*WHAT YOU ARE ASKED TO DO*
Restate word for word the lines of the material below, from the line with "From the reference" to the line with "def setup_inputs(seed: int", both lines included, and no others.

◇ ◇ ◇ ◇ ◇

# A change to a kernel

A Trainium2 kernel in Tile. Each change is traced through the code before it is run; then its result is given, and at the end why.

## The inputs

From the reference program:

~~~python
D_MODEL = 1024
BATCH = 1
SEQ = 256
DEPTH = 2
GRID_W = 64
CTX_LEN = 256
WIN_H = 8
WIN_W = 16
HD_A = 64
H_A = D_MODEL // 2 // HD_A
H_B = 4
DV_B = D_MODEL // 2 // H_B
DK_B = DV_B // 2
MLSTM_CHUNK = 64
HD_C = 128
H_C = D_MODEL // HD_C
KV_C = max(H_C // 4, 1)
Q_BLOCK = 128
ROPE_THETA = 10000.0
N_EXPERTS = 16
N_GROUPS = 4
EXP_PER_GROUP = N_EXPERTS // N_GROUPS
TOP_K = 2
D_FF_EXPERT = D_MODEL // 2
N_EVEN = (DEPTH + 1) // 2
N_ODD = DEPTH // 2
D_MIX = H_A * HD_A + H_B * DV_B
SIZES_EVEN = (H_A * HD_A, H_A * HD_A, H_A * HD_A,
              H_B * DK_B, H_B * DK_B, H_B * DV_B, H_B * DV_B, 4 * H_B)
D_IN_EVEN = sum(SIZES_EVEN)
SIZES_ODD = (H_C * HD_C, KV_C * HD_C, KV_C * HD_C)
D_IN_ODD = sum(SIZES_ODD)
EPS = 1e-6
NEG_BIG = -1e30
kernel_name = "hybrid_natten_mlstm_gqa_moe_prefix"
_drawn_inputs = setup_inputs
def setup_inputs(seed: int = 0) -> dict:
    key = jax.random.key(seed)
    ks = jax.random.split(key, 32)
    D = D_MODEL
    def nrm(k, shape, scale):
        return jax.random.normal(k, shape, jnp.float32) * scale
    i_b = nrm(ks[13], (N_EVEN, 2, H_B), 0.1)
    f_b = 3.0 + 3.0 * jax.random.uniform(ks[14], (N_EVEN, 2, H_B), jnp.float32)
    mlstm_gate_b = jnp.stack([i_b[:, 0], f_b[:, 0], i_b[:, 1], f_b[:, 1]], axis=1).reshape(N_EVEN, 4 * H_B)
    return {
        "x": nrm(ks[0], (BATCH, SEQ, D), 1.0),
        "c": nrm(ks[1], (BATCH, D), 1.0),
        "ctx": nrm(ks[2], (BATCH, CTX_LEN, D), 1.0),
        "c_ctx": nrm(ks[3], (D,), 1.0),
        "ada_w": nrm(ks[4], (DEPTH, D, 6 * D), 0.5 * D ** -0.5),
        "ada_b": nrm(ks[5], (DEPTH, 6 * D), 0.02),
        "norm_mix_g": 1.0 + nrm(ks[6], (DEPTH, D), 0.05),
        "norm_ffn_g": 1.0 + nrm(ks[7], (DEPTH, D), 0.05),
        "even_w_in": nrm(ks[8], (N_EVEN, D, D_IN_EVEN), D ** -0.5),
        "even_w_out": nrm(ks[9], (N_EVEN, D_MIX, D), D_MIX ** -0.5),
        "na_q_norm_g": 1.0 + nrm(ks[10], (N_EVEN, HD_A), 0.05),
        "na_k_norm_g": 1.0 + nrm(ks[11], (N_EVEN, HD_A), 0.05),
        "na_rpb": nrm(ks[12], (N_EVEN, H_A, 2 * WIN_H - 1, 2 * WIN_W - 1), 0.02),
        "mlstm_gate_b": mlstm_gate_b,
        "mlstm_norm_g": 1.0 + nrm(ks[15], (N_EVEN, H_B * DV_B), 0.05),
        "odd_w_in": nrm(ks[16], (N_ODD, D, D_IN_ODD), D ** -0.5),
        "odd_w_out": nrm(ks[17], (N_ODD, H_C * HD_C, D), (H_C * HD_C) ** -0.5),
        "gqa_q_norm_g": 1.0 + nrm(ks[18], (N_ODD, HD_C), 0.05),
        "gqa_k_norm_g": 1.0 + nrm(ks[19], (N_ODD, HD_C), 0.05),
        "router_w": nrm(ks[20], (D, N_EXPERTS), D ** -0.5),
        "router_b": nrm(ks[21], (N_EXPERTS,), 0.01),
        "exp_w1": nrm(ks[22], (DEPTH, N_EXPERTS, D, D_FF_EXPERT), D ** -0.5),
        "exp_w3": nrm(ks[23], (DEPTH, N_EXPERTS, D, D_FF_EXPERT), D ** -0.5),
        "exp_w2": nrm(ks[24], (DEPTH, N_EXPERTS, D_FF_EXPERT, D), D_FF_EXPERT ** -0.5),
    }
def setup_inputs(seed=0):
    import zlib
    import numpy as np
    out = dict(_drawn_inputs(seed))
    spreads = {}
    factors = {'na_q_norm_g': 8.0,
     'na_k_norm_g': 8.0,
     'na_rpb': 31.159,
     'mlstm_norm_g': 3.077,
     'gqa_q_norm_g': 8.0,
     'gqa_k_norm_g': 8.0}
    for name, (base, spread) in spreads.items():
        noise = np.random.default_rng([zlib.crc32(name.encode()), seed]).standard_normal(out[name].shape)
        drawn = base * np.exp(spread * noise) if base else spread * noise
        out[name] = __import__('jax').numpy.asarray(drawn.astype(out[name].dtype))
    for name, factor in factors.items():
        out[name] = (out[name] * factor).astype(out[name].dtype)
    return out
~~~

◇ ◇ ◇ ◇ ◇

*RESPONSE*
From the reference program:

~~~python
D_MODEL = 1024
BATCH = 1
SEQ = 256
DEPTH = 2
GRID_W = 64
CTX_LEN = 256
WIN_H = 8
WIN_W = 16
HD_A = 64
H_A = D_MODEL // 2 // HD_A
H_B = 4
DV_B = D_MODEL // 2 // H_B
DK_B = DV_B // 2
MLSTM_CHUNK = 64
HD_C = 128
H_C = D_MODEL // HD_C
KV_C = max(H_C // 4, 1)
Q_BLOCK = 128
ROPE_THETA = 10000.0
N_EXPERTS = 16
N_GROUPS = 4
EXP_PER_GROUP = N_EXPERTS // N_GROUPS
TOP_K = 2
D_FF_EXPERT = D_MODEL // 2
N_EVEN = (DEPTH + 1) // 2
N_ODD = DEPTH // 2
D_MIX = H_A * HD_A + H_B * DV_B
SIZES_EVEN = (H_A * HD_A, H_A * HD_A, H_A * HD_A,
              H_B * DK_B, H_B * DK_B, H_B * DV_B, H_B * DV_B, 4 * H_B)
D_IN_EVEN = sum(SIZES_EVEN)
SIZES_ODD = (H_C * HD_C, KV_C * HD_C, KV_C * HD_C)
D_IN_ODD = sum(SIZES_ODD)
EPS = 1e-6
NEG_BIG = -1e30
kernel_name = "hybrid_natten_mlstm_gqa_moe_prefix"
_drawn_inputs = setup_inputs
def setup_inputs(seed: int = 0) -> dict:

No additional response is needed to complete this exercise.